Data supplied below:

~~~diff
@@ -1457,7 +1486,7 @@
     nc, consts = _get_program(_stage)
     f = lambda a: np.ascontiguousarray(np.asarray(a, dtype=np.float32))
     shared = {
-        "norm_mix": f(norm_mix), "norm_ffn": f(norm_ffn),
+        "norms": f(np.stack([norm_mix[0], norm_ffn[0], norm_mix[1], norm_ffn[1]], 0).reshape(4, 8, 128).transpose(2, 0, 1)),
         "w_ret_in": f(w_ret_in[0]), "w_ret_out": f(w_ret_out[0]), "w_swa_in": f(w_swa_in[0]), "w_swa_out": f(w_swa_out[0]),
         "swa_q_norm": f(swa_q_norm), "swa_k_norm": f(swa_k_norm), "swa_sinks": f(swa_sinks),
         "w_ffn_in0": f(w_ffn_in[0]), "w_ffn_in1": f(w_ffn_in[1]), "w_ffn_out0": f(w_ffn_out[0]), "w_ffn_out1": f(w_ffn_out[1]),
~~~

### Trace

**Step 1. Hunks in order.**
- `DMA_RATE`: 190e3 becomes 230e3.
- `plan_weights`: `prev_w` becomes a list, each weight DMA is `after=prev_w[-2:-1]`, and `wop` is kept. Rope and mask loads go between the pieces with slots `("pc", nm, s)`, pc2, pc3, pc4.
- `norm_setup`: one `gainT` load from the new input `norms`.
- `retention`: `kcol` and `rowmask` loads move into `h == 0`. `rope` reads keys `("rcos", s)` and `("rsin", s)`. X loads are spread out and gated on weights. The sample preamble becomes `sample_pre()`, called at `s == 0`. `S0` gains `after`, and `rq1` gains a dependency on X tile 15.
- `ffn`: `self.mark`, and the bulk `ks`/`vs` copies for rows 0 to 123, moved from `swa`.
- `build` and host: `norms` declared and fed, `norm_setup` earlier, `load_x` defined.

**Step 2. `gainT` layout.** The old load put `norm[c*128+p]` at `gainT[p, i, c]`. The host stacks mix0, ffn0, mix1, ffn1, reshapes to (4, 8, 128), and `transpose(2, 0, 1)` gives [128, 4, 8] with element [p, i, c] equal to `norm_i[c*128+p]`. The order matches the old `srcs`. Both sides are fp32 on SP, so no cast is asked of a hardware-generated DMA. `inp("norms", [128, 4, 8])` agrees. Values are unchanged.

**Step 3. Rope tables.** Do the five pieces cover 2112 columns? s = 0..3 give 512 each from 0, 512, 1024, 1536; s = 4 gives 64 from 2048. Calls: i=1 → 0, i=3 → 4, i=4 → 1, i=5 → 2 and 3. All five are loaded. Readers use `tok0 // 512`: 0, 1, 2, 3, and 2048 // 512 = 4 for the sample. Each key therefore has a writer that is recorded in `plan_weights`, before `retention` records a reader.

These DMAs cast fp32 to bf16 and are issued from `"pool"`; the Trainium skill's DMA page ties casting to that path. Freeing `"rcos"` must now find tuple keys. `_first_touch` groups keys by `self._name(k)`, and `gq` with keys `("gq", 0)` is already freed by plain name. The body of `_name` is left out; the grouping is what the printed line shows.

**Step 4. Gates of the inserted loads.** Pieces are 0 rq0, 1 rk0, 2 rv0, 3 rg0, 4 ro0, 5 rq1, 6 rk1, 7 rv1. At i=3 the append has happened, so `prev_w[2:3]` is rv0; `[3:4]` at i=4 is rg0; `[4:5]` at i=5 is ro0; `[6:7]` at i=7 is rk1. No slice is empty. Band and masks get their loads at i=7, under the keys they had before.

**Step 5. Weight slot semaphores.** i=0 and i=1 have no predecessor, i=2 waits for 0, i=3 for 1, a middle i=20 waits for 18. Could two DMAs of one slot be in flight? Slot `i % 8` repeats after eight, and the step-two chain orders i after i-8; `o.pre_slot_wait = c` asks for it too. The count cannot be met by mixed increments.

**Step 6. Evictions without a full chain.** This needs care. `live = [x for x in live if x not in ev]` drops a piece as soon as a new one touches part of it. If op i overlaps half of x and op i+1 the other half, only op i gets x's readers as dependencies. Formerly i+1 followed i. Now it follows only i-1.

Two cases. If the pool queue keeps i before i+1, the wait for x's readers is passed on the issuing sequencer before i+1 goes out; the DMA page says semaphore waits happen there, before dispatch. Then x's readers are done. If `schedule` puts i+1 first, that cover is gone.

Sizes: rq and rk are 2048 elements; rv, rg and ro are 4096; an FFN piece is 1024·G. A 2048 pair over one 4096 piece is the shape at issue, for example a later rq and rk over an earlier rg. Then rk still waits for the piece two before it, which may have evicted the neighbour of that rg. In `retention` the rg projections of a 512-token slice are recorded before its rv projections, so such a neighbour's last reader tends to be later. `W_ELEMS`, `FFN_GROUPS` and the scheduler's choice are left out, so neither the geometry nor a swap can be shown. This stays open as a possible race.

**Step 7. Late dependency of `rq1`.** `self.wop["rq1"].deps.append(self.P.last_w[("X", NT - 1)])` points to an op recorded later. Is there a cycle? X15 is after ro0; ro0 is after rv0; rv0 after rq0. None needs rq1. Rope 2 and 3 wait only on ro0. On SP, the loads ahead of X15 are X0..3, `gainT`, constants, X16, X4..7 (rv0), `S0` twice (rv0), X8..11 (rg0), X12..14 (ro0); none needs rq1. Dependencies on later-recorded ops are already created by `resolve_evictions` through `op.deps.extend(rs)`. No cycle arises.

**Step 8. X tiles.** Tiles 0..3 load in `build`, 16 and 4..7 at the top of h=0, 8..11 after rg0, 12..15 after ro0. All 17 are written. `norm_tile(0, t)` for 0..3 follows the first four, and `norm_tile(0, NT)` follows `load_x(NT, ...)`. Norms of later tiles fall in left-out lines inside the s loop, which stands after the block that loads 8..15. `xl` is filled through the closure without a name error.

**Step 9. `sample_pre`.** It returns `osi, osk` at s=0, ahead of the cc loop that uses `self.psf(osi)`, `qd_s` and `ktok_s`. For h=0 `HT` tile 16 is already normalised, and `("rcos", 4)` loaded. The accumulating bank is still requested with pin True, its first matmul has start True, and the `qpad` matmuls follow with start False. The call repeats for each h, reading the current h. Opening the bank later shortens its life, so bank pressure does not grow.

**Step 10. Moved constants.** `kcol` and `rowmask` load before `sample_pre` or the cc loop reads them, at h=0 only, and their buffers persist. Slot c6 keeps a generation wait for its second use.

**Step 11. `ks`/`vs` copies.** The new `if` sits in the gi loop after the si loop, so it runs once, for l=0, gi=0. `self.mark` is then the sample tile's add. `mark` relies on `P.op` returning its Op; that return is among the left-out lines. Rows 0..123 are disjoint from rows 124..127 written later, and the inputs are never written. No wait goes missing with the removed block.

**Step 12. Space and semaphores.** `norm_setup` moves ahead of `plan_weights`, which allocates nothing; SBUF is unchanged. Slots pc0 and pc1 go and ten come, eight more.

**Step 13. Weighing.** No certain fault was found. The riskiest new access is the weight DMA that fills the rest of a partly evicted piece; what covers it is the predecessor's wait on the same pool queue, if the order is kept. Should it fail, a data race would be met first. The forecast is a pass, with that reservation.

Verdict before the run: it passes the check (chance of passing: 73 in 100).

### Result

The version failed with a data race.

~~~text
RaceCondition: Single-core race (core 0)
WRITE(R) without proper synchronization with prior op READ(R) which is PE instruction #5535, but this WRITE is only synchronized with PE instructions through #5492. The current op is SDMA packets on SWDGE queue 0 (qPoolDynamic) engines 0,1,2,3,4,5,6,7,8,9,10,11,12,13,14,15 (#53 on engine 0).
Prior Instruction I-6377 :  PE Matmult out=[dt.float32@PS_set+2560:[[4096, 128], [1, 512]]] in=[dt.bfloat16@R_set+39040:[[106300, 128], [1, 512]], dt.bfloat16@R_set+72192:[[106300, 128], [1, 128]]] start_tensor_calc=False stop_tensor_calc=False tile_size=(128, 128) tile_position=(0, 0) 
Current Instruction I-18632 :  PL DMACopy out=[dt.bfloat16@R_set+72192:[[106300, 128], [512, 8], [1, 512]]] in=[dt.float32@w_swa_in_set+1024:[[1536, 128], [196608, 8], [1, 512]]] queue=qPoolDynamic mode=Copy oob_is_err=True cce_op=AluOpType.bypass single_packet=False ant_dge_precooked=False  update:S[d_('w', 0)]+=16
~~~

End of Data supplied.

Write out again, exactly as they appear above, the lines from the one containing "Prior Instruction I-6377" to the final line, and only those.

Prior Instruction I-6377 :  PE Matmult out=[dt.float32@PS_set+2560:[[4096, 128], [1, 512]]] in=[dt.bfloat16@R_set+39040:[[106300, 128], [1, 512]], dt.bfloat16@R_set+72192:[[106300, 128], [1, 128]]] start_tensor_calc=False stop_tensor_calc=False tile_size=(128, 128) tile_position=(0, 0) 
Current Instruction I-18632 :  PL DMACopy out=[dt.bfloat16@R_set+72192:[[106300, 128], [512, 8], [1, 512]]] in=[dt.float32@w_swa_in_set+1024:[[1536, 128], [196608, 8], [1, 512]]] queue=qPoolDynamic mode=Copy oob_is_err=True cce_op=AluOpType.bypass single_packet=False ant_dge_precooked=False  update:S[d_('w', 0)]+=16
~~~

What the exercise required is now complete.